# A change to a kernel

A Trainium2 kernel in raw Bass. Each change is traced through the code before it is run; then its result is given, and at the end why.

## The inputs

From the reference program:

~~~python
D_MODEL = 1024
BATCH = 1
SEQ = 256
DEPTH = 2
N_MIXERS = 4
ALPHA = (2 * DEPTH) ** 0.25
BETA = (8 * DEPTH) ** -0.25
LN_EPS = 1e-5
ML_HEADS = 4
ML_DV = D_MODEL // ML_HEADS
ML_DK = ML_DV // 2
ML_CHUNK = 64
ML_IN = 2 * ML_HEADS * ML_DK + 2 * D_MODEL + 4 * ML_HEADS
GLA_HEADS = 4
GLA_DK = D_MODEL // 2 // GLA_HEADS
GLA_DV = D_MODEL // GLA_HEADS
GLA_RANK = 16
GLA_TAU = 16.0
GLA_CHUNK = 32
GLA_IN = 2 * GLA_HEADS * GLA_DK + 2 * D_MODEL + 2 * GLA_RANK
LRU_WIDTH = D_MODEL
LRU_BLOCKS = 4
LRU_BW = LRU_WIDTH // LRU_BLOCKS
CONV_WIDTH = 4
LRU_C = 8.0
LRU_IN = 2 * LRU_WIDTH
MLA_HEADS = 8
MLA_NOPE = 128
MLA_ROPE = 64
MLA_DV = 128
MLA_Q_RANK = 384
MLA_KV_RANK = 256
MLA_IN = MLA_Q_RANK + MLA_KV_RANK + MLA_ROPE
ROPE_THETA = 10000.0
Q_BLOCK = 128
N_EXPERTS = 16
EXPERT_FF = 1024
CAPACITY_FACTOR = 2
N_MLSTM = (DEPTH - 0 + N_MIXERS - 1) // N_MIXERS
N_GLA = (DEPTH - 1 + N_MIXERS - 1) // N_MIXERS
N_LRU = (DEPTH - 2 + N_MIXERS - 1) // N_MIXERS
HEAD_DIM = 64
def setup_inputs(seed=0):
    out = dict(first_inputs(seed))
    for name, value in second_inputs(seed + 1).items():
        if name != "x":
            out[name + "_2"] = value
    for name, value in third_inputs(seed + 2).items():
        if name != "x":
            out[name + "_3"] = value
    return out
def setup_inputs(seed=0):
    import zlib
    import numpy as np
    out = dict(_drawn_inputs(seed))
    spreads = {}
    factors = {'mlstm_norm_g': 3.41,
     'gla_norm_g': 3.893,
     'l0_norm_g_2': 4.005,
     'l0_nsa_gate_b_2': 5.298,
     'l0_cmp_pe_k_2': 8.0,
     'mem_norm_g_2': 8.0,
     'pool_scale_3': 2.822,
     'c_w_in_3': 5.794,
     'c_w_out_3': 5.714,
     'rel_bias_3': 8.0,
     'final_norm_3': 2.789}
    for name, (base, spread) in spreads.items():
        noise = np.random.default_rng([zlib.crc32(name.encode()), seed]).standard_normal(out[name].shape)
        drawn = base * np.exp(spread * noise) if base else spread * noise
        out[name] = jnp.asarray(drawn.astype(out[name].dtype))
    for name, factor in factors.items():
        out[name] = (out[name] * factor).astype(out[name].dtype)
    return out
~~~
--------------------
> [What is being asked]: Give every entry again in full, precisely as written above.

> [Your solution]:
# A change to a kernel

A Trainium2 kernel in raw Bass. Each change is traced through the code before it is run; then its result is given, and at the end why.

## The inputs

From the reference program:

~~~python
D_MODEL = 1024
BATCH = 1
SEQ = 256
DEPTH = 2
N_MIXERS = 4
ALPHA = (2 * DEPTH) ** 0.25
BETA = (8 * DEPTH) ** -0.25
LN_EPS = 1e-5
ML_HEADS = 4
ML_DV = D_MODEL // ML_HEADS
ML_DK = ML_DV // 2
ML_CHUNK = 64
ML_IN = 2 * ML_HEADS * ML_DK + 2 * D_MODEL + 4 * ML_HEADS
GLA_HEADS = 4
GLA_DK = D_MODEL // 2 // GLA_HEADS
GLA_DV = D_MODEL // GLA_HEADS
GLA_RANK = 16
GLA_TAU = 16.0
GLA_CHUNK = 32
GLA_IN = 2 * GLA_HEADS * GLA_DK + 2 * D_MODEL + 2 * GLA_RANK
LRU_WIDTH = D_MODEL
LRU_BLOCKS = 4
LRU_BW = LRU_WIDTH // LRU_BLOCKS
CONV_WIDTH = 4
LRU_C = 8.0
LRU_IN = 2 * LRU_WIDTH
MLA_HEADS = 8
MLA_NOPE = 128
MLA_ROPE = 64
MLA_DV = 128
MLA_Q_RANK = 384
MLA_KV_RANK = 256
MLA_IN = MLA_Q_RANK + MLA_KV_RANK + MLA_ROPE
ROPE_THETA = 10000.0
Q_BLOCK = 128
N_EXPERTS = 16
EXPERT_FF = 1024
CAPACITY_FACTOR = 2
N_MLSTM = (DEPTH - 0 + N_MIXERS - 1) // N_MIXERS
N_GLA = (DEPTH - 1 + N_MIXERS - 1) // N_MIXERS
N_LRU = (DEPTH - 2 + N_MIXERS - 1) // N_MIXERS
HEAD_DIM = 64
def setup_inputs(seed=0):
    out = dict(first_inputs(seed))
    for name, value in second_inputs(seed + 1).items():
        if name != "x":
            out[name + "_2"] = value
    for name, value in third_inputs(seed + 2).items():
        if name != "x":
            out[name + "_3"] = value
    return out
def setup_inputs(seed=0):
    import zlib
    import numpy as np
    out = dict(_drawn_inputs(seed))
    spreads = {}
    factors = {'mlstm_norm_g': 3.41,
     'gla_norm_g': 3.893,
     'l0_norm_g_2': 4.005,
     'l0_nsa_gate_b_2': 5.298,
     'l0_cmp_pe_k_2': 8.0,
     'mem_norm_g_2': 8.0,
     'pool_scale_3': 2.822,
     'c_w_in_3': 5.794,
     'c_w_out_3': 5.714,
     'rel_bias_3': 8.0,
     'final_norm_3': 2.789}
    for name, (base, spread) in spreads.items():
        noise = np.random.default_rng([zlib.crc32(name.encode()), seed]).standard_normal(out[name].shape)
        drawn = base * np.exp(spread * noise) if base else spread * noise
        out[name] = jnp.asarray(drawn.astype(out[name].dtype))
    for name, factor in factors.items():
        out[name] = (out[name] * factor).astype(out[name].dtype)
    return out
~~~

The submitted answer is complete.